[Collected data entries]
▼

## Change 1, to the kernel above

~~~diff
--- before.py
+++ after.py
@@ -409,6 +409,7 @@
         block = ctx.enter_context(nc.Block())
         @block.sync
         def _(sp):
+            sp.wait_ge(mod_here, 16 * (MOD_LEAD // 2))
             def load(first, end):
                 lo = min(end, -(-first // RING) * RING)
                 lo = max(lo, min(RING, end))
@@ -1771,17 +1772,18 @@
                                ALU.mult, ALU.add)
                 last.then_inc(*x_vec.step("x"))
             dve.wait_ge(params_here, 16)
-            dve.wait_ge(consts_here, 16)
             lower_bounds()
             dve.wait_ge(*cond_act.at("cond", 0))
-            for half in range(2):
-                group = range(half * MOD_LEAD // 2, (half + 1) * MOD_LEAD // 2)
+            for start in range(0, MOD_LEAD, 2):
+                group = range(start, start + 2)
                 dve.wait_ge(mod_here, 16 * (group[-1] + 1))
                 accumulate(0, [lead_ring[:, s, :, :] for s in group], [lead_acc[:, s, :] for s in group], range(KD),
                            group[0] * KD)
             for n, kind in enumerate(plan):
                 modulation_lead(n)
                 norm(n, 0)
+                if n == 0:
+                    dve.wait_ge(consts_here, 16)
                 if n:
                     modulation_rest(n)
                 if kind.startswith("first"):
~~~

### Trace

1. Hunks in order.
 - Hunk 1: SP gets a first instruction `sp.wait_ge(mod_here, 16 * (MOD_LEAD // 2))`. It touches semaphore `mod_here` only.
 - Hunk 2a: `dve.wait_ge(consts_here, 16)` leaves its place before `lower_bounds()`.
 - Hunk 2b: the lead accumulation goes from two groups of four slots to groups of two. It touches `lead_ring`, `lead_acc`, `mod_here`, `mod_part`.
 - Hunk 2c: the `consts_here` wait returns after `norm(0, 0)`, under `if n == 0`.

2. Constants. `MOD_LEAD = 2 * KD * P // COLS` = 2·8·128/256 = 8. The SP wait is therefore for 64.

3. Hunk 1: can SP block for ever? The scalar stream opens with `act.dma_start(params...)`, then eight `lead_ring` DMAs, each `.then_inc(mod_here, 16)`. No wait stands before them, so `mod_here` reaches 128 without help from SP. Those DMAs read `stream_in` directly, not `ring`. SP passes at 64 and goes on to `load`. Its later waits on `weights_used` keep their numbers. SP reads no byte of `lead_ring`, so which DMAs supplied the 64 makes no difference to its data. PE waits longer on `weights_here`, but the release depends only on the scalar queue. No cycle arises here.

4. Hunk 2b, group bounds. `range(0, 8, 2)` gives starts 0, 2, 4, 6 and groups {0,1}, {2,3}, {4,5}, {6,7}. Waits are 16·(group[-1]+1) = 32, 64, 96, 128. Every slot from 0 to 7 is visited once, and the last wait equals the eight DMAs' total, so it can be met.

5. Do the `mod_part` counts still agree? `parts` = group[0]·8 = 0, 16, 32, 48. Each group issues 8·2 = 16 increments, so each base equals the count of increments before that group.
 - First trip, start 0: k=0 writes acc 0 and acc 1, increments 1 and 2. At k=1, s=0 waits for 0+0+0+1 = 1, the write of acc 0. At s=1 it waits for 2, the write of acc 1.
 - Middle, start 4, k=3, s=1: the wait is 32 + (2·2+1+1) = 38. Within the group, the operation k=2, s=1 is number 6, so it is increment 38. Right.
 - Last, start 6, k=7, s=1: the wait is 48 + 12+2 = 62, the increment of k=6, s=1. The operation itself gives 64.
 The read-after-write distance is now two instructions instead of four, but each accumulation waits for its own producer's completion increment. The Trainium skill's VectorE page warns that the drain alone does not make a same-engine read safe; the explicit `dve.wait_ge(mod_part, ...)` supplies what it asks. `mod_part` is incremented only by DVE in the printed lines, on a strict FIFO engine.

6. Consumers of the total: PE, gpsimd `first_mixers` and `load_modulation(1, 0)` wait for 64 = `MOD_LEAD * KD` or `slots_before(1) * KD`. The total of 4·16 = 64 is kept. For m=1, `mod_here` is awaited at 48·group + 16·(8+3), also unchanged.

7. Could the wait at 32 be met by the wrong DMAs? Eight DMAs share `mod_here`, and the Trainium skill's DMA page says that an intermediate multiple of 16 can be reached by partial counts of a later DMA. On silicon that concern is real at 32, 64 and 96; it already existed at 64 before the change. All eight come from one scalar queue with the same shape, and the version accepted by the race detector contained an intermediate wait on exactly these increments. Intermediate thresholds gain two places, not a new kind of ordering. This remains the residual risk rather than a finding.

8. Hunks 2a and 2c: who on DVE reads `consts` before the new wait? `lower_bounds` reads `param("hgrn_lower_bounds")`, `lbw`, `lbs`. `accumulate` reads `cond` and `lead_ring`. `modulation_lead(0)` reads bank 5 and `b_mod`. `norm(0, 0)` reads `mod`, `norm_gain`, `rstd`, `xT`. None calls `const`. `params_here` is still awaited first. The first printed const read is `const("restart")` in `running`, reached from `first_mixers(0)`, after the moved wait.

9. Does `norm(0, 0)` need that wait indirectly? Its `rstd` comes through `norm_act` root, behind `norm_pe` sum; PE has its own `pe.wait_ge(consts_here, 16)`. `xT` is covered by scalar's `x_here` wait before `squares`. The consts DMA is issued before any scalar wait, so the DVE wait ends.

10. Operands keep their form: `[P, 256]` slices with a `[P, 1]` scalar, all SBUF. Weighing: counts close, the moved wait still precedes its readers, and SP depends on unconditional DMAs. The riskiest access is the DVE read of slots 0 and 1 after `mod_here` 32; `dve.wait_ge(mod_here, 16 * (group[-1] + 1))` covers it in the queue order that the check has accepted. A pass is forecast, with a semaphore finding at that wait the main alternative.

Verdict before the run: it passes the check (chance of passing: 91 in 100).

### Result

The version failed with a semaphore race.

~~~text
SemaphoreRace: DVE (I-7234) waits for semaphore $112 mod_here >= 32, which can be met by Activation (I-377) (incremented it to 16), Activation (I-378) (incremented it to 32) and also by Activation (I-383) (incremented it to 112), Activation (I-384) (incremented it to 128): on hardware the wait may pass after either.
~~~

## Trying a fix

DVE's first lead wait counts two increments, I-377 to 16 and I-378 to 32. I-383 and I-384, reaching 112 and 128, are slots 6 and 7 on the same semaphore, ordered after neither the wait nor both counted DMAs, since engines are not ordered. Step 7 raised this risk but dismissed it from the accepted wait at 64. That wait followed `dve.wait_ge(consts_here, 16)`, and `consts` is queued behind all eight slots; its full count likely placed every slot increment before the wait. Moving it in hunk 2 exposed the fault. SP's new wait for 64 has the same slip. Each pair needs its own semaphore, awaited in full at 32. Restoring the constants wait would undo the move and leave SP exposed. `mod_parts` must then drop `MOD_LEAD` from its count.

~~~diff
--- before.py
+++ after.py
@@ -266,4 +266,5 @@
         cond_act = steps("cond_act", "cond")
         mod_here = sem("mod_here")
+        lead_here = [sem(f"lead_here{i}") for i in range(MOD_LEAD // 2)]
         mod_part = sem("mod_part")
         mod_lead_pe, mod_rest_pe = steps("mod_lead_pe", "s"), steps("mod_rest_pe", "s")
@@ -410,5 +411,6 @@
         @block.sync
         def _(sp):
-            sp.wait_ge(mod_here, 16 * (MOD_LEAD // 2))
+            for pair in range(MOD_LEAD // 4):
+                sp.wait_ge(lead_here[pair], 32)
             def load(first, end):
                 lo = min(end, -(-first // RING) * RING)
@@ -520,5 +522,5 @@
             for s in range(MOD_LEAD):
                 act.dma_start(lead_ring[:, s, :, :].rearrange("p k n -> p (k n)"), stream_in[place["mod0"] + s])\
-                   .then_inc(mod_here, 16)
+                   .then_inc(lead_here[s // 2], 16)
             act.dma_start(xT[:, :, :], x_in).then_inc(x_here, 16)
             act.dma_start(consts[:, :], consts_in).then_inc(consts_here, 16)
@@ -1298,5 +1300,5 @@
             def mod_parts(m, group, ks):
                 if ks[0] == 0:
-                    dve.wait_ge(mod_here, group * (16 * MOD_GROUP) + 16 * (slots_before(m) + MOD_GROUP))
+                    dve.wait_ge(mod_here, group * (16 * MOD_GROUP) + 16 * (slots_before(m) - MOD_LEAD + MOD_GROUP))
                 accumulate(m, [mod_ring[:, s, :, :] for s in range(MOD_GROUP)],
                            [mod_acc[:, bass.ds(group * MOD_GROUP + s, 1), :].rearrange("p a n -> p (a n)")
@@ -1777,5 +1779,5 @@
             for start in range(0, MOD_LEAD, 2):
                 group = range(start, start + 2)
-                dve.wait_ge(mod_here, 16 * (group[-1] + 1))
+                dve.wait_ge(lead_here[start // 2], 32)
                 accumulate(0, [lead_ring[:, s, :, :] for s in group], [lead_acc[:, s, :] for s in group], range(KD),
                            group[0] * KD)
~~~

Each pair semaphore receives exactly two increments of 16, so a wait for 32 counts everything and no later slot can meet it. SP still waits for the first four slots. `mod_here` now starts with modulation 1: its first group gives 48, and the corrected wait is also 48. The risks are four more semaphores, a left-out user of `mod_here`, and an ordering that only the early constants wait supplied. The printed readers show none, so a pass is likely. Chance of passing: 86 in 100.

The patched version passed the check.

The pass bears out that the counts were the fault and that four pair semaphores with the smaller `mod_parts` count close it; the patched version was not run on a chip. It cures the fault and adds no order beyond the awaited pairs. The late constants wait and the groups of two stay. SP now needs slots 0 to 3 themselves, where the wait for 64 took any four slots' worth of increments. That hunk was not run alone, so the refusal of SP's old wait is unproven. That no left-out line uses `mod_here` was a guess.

▲

» **Task requirements**:
Collect every line with the string "check" from the records, and copy each.

» **Answer**:
10. Operands keep their form: `[P, 256]` slices with a `[P, 1]` scalar, all SBUF. Weighing: counts close, the moved wait still precedes its readers, and SP depends on unconditional DMAs. The riskiest access is the DVE read of slots 0 and 1 after `mod_here` 32; `dve.wait_ge(mod_here, 16 * (group[-1] + 1))` covers it in the queue order that the check has accepted. A pass is forecast, with a semaphore finding at that wait the main alternative.
Verdict before the run: it passes the check (chance of passing: 91 in 100).
The patched version passed the check.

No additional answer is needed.